WORK TASK:
Your answer should contain every line of the records, transcribed word for word.

PROVIDED MATERIAL:
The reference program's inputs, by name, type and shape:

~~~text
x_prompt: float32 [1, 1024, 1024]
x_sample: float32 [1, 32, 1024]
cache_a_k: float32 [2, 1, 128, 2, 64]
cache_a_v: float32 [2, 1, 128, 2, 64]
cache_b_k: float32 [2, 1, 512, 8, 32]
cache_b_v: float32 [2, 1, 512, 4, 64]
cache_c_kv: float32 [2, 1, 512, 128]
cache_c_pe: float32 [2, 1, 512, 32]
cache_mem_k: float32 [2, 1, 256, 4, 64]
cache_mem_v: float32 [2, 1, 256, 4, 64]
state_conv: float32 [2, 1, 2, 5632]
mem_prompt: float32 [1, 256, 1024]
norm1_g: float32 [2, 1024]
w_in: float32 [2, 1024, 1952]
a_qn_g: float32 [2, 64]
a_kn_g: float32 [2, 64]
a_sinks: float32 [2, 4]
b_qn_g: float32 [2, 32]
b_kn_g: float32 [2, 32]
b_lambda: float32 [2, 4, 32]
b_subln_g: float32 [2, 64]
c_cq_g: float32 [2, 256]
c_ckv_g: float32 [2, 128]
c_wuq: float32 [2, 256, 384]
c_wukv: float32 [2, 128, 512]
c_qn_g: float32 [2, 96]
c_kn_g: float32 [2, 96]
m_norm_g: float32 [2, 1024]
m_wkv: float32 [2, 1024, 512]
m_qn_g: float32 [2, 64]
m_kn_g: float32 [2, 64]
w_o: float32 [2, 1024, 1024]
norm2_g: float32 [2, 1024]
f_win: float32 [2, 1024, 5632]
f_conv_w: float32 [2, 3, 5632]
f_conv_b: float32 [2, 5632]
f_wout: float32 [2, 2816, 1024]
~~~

SOLUTION BELOW:
The reference program's inputs, by name, type and shape:

~~~text
x_prompt: float32 [1, 1024, 1024]
x_sample: float32 [1, 32, 1024]
cache_a_k: float32 [2, 1, 128, 2, 64]
cache_a_v: float32 [2, 1, 128, 2, 64]
cache_b_k: float32 [2, 1, 512, 8, 32]
cache_b_v: float32 [2, 1, 512, 4, 64]
cache_c_kv: float32 [2, 1, 512, 128]
cache_c_pe: float32 [2, 1, 512, 32]
cache_mem_k: float32 [2, 1, 256, 4, 64]
cache_mem_v: float32 [2, 1, 256, 4, 64]
state_conv: float32 [2, 1, 2, 5632]
mem_prompt: float32 [1, 256, 1024]
norm1_g: float32 [2, 1024]
w_in: float32 [2, 1024, 1952]
a_qn_g: float32 [2, 64]
a_kn_g: float32 [2, 64]
a_sinks: float32 [2, 4]
b_qn_g: float32 [2, 32]
b_kn_g: float32 [2, 32]
b_lambda: float32 [2, 4, 32]
b_subln_g: float32 [2, 64]
c_cq_g: float32 [2, 256]
c_ckv_g: float32 [2, 128]
c_wuq: float32 [2, 256, 384]
c_wukv: float32 [2, 128, 512]
c_qn_g: float32 [2, 96]
c_kn_g: float32 [2, 96]
m_norm_g: float32 [2, 1024]
m_wkv: float32 [2, 1024, 512]
m_qn_g: float32 [2, 64]
m_kn_g: float32 [2, 64]
w_o: float32 [2, 1024, 1024]
norm2_g: float32 [2, 1024]
f_win: float32 [2, 1024, 5632]
f_conv_w: float32 [2, 3, 5632]
f_conv_b: float32 [2, 5632]
f_wout: float32 [2, 2816, 1024]
~~~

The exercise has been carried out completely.